### Problem description
Find the lines in these entries that include the word "span" and state how many there are, with no other words.

Records from a dataset
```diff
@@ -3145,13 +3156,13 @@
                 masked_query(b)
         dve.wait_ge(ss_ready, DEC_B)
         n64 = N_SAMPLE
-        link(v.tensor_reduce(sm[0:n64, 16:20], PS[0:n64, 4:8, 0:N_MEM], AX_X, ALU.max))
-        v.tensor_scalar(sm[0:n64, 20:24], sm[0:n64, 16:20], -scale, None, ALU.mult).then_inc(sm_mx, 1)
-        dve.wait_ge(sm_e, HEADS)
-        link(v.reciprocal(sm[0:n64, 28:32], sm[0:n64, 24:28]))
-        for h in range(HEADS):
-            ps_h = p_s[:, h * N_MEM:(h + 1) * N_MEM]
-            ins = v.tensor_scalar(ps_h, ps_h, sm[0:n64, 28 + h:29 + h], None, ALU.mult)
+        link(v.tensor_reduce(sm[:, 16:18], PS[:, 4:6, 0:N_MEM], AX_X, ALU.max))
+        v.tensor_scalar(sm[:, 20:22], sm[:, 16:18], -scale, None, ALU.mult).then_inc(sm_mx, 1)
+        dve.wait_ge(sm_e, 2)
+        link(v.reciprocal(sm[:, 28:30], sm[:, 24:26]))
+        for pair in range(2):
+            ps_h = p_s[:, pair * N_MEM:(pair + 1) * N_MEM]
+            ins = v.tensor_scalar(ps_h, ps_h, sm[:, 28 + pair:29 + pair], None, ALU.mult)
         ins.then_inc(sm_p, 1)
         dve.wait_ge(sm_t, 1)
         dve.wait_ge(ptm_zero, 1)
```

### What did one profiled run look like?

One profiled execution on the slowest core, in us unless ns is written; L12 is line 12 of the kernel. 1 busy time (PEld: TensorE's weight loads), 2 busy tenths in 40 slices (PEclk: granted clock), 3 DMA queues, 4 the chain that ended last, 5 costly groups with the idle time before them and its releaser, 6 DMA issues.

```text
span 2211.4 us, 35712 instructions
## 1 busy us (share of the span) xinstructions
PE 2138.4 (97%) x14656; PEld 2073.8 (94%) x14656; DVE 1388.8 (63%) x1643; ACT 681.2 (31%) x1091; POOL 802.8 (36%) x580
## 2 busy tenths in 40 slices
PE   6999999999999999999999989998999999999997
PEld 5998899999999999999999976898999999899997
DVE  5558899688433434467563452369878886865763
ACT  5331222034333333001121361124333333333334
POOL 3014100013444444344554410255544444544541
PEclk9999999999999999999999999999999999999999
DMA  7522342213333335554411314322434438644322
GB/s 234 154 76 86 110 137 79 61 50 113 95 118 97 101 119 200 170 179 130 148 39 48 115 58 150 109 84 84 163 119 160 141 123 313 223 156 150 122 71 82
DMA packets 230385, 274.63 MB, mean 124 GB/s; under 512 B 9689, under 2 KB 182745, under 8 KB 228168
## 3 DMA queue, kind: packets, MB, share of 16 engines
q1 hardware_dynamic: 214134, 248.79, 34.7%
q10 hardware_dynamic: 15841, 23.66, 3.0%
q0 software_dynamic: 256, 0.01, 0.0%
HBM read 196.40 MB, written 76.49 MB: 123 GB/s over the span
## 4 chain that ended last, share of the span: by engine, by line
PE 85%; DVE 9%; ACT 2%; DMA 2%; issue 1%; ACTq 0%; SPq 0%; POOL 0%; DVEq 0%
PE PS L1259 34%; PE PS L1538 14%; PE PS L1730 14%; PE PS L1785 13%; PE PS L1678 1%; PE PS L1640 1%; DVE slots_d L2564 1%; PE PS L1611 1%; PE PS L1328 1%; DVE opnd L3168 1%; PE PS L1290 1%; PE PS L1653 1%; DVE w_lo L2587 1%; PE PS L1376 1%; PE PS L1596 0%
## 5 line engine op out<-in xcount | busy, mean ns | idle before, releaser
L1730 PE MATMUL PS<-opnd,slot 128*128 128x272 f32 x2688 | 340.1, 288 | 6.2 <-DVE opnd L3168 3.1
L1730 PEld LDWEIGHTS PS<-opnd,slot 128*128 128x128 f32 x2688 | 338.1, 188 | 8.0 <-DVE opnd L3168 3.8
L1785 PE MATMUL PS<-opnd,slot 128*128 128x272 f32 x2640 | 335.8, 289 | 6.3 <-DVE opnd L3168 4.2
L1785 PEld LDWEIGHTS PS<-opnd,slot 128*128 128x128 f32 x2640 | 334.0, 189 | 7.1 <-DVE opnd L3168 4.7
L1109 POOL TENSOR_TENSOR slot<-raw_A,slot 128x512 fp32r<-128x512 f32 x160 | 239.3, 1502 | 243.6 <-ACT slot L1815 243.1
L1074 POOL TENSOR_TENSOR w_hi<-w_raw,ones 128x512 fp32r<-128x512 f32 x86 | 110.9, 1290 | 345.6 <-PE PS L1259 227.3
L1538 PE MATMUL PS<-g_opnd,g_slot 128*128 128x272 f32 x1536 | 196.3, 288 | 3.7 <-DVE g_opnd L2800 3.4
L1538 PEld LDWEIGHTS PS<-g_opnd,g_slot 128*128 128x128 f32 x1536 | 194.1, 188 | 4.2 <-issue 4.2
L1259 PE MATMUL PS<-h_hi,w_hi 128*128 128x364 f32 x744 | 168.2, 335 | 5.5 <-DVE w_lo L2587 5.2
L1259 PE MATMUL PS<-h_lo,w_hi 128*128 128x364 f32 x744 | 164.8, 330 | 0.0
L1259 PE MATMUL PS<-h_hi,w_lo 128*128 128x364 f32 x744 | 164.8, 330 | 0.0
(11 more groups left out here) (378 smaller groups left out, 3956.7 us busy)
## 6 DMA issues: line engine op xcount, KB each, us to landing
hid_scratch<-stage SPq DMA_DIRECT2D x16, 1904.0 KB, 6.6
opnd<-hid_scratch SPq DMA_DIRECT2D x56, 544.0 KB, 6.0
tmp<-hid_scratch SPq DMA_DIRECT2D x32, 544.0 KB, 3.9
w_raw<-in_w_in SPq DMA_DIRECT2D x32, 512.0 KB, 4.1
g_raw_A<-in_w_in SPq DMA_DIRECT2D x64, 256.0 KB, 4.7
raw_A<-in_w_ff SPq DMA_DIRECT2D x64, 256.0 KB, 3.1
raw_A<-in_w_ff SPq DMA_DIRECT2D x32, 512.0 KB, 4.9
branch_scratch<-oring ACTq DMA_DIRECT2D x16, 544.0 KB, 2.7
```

### Result of this task
4